Filter the records, keeping every line that has the string "spreads".
(Given information begins)
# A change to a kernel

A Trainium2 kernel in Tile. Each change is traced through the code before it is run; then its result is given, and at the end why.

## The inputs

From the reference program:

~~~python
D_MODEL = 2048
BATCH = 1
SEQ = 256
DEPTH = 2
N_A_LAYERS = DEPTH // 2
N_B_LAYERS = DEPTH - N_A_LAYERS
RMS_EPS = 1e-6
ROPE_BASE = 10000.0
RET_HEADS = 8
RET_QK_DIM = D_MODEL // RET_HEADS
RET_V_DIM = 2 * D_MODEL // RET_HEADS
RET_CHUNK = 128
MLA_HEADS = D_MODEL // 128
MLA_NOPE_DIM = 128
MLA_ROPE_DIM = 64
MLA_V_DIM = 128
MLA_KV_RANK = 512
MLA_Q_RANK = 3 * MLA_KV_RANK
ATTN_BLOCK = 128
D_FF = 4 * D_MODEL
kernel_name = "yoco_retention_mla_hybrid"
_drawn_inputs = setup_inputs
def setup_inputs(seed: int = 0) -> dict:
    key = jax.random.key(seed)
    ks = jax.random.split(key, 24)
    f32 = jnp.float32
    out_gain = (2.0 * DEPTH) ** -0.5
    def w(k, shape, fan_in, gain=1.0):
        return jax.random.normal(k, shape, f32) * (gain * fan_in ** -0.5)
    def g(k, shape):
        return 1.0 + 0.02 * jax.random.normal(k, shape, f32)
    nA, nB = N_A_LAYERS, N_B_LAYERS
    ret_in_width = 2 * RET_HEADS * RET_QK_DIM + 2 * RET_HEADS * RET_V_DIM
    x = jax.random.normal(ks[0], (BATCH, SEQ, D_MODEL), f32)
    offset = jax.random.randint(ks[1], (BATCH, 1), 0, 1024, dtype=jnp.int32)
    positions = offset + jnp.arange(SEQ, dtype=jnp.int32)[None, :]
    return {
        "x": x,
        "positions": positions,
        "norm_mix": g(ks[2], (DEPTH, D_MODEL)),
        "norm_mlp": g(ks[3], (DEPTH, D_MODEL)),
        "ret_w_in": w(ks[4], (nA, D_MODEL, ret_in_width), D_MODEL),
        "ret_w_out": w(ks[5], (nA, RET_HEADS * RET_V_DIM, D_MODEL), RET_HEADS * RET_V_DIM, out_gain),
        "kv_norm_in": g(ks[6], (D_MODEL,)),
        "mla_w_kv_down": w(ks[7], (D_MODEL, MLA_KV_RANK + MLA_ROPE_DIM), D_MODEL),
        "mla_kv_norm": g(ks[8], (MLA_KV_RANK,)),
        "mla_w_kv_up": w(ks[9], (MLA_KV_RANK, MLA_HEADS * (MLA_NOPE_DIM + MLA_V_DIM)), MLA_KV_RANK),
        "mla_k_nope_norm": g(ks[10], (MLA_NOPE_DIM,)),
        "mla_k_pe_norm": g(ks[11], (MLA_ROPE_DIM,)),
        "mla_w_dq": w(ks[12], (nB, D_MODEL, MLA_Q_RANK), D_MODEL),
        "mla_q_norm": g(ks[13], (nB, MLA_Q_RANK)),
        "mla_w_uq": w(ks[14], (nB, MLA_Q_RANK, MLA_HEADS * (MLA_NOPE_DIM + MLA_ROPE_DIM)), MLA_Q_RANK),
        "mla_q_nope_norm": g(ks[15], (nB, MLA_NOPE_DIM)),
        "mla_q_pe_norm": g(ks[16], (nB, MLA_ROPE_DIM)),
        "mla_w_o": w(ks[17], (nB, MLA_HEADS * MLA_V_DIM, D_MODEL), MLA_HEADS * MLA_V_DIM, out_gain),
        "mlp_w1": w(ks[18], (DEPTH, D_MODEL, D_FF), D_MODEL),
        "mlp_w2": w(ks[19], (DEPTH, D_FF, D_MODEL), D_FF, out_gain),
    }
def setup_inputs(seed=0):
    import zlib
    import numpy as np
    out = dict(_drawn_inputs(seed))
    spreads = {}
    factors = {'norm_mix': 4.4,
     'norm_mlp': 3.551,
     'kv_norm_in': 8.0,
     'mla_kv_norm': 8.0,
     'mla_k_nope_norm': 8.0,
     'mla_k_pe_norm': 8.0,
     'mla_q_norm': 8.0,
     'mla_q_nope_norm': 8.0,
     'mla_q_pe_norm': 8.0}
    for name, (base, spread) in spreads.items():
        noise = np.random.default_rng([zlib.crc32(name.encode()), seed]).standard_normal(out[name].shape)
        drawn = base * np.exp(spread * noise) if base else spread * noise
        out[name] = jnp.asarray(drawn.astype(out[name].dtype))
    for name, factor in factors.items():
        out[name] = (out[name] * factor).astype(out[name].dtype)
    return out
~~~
(Given information ends)
[Exercise output]
    spreads = {}
    for name, (base, spread) in spreads.items():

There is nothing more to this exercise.